- _INFORMATION PROVIDED_
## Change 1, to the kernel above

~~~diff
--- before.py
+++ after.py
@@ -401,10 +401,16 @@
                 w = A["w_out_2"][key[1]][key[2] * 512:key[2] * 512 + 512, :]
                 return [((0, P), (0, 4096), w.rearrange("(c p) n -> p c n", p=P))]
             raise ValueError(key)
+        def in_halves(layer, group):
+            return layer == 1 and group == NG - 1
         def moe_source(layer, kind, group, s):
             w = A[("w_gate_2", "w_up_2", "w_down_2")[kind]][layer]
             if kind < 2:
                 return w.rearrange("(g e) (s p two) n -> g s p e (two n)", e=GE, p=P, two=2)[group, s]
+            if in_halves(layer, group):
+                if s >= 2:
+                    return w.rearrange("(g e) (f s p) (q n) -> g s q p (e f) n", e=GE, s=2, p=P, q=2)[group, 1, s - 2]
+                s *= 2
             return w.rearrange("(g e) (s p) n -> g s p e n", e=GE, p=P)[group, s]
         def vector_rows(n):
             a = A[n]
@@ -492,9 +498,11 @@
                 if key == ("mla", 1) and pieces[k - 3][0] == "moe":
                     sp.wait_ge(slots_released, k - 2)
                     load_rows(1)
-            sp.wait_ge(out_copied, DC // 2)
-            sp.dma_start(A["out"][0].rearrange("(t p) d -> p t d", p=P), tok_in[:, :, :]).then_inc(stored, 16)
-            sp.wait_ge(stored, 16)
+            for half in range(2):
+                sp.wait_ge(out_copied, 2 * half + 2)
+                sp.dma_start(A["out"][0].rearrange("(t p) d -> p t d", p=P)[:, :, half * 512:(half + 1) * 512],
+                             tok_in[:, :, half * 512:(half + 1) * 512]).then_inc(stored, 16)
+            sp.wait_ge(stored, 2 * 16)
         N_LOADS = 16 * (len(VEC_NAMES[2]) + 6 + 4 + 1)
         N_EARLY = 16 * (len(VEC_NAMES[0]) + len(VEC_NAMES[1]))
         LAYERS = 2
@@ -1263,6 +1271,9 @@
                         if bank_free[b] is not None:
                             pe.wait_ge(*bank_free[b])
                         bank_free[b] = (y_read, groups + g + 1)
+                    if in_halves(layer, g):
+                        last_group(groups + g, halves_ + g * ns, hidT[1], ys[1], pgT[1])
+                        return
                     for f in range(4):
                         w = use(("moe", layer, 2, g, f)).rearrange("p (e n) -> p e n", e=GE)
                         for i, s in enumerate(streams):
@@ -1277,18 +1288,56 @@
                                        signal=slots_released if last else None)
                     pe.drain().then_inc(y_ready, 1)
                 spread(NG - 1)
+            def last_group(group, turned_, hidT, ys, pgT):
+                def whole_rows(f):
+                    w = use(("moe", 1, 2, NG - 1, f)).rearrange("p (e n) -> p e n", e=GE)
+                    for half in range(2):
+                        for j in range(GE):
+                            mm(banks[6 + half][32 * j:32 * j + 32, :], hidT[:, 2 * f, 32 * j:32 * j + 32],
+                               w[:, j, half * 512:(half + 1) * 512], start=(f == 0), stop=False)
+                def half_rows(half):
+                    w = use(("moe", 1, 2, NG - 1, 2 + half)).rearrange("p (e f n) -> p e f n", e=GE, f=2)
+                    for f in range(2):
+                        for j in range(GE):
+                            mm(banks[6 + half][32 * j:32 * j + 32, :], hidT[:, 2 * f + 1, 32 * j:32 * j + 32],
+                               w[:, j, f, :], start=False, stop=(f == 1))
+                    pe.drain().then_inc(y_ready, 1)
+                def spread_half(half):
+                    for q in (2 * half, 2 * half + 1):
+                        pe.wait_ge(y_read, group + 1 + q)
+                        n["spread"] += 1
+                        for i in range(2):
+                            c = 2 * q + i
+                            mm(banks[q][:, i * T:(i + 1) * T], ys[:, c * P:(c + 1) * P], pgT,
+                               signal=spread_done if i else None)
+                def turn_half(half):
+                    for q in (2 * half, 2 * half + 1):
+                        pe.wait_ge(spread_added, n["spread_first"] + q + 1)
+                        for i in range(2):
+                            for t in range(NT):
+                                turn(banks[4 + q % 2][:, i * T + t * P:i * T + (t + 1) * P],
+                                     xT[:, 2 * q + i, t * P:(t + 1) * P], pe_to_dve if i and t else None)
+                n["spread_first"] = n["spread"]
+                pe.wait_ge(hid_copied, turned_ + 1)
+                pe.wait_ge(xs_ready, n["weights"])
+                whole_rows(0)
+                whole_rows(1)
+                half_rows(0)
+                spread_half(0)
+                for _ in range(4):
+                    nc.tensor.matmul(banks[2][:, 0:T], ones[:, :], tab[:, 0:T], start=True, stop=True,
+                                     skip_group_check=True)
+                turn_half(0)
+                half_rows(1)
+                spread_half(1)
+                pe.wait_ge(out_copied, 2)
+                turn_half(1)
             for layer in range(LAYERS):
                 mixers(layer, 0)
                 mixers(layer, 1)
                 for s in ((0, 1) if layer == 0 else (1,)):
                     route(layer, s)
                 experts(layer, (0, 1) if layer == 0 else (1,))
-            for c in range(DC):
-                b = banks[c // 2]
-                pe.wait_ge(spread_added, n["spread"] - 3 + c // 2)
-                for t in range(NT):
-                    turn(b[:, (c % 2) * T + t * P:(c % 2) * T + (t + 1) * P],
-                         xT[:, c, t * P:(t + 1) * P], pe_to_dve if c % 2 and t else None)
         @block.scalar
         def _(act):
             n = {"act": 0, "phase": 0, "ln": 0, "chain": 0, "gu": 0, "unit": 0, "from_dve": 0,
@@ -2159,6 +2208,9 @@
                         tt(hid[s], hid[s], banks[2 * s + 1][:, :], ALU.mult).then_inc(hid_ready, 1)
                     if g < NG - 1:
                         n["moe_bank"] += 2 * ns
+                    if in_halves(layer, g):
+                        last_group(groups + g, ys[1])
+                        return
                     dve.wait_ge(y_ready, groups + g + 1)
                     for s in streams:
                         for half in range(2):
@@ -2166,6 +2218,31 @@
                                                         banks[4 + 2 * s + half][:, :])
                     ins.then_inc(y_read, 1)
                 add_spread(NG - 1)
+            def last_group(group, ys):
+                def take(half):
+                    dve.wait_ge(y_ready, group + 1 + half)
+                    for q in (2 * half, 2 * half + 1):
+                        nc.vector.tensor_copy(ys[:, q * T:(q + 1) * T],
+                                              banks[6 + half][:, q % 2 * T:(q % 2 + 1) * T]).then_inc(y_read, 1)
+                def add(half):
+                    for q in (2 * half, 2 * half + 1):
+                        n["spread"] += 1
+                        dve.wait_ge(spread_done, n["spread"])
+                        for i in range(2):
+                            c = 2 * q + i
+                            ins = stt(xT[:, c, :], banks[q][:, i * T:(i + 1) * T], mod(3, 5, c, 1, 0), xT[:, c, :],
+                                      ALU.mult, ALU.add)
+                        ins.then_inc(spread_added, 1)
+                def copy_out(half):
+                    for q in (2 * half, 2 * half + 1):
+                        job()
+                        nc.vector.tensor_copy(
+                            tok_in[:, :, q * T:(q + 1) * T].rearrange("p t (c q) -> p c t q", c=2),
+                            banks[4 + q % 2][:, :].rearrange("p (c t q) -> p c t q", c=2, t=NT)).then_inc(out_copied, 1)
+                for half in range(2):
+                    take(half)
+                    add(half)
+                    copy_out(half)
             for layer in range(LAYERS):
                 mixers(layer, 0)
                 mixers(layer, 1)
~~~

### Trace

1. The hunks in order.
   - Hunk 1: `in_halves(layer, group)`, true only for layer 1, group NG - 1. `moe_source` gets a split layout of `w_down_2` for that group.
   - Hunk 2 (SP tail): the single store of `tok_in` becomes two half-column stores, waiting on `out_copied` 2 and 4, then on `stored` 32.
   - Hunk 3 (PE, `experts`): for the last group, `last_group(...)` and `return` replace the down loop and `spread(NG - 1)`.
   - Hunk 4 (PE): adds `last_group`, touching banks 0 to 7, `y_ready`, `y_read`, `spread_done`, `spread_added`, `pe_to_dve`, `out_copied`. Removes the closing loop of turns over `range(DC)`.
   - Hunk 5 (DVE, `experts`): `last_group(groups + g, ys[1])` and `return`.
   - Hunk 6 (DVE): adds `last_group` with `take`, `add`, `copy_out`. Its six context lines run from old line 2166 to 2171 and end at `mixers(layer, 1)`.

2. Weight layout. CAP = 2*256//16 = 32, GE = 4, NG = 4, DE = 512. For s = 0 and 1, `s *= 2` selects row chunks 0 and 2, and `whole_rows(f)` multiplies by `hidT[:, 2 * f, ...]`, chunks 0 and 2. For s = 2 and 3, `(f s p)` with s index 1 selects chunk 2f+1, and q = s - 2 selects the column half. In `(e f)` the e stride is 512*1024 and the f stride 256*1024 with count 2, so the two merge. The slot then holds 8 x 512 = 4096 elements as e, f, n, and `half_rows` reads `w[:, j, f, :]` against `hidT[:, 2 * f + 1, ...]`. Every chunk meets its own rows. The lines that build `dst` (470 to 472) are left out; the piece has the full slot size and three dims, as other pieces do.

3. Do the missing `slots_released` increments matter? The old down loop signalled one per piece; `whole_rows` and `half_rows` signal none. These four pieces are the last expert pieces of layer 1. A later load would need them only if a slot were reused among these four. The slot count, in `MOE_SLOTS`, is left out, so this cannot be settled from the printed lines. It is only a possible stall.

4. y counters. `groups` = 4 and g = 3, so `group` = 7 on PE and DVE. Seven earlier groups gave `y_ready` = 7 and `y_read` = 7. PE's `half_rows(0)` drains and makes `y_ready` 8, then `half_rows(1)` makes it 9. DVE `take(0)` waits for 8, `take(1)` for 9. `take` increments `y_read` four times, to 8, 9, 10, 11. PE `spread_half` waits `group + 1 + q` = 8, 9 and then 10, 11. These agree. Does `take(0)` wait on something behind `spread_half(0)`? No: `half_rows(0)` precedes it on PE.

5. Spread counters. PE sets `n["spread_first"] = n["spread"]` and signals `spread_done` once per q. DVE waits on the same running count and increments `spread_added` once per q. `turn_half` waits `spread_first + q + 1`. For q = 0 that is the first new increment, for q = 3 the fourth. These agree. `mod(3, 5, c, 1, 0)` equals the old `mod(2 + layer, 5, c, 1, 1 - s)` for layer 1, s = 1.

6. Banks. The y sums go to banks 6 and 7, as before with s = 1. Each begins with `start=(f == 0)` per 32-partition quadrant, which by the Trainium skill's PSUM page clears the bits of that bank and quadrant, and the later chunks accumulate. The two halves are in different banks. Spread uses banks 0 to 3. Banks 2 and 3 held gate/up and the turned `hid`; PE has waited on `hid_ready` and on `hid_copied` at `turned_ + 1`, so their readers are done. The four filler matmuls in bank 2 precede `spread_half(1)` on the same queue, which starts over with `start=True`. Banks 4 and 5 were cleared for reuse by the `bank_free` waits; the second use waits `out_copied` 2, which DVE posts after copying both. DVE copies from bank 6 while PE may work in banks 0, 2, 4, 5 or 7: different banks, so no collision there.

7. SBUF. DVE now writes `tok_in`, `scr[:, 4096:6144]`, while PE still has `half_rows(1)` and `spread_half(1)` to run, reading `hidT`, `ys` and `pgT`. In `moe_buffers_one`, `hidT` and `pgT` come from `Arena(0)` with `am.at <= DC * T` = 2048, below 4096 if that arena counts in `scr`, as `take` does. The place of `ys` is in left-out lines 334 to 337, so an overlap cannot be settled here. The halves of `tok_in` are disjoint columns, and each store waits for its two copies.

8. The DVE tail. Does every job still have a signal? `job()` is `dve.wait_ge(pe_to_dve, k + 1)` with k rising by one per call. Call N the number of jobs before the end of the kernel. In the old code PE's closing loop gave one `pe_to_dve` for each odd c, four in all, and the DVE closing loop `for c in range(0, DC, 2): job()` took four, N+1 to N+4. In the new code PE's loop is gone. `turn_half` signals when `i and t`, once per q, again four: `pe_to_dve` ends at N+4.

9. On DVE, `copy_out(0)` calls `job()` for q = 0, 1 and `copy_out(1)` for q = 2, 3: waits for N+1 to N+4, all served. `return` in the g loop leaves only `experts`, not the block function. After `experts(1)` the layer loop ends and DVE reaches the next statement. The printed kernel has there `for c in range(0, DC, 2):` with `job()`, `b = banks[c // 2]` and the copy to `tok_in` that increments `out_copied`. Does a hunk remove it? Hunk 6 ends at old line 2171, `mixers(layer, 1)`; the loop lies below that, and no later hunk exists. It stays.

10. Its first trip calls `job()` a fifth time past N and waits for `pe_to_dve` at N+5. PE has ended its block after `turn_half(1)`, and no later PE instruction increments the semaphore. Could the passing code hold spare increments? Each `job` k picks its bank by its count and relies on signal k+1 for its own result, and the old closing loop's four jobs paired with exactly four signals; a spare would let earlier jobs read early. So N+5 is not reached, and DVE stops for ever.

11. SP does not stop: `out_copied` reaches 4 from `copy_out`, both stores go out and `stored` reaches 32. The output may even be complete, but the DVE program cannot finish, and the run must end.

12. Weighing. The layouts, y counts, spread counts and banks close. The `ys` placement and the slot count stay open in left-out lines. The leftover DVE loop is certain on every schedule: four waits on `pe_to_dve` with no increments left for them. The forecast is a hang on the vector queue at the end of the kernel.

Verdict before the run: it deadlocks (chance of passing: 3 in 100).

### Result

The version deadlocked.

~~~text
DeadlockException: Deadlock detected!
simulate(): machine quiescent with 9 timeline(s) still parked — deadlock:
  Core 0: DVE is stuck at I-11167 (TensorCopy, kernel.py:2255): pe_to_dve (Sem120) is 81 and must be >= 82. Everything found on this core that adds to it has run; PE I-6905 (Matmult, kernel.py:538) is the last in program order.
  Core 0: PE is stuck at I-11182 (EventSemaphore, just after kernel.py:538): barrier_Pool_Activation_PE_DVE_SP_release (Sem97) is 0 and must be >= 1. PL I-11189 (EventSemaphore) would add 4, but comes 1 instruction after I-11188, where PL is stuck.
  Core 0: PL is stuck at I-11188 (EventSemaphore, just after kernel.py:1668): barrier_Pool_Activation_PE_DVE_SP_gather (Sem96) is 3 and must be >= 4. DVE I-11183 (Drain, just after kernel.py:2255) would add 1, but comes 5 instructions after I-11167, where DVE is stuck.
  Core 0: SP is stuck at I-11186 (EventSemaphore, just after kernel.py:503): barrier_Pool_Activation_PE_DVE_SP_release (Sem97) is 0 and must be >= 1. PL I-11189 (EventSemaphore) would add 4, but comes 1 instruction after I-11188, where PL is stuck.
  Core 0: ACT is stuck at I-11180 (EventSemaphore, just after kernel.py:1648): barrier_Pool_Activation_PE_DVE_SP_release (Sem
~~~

- _ASSIGNED TASK_
Determine which lines above include the word "program", and report those lines in full.

- _ANSWER TO THIS PROBLEM_
11. SP does not stop: `out_copied` reaches 4 from `copy_out`, both stores go out and `stored` reaches 32. The output may even be complete, but the DVE program cannot finish, and the run must end.
  Core 0: DVE is stuck at I-11167 (TensorCopy, kernel.py:2255): pe_to_dve (Sem120) is 81 and must be >= 82. Everything found on this core that adds to it has run; PE I-6905 (Matmult, kernel.py:538) is the last in program order.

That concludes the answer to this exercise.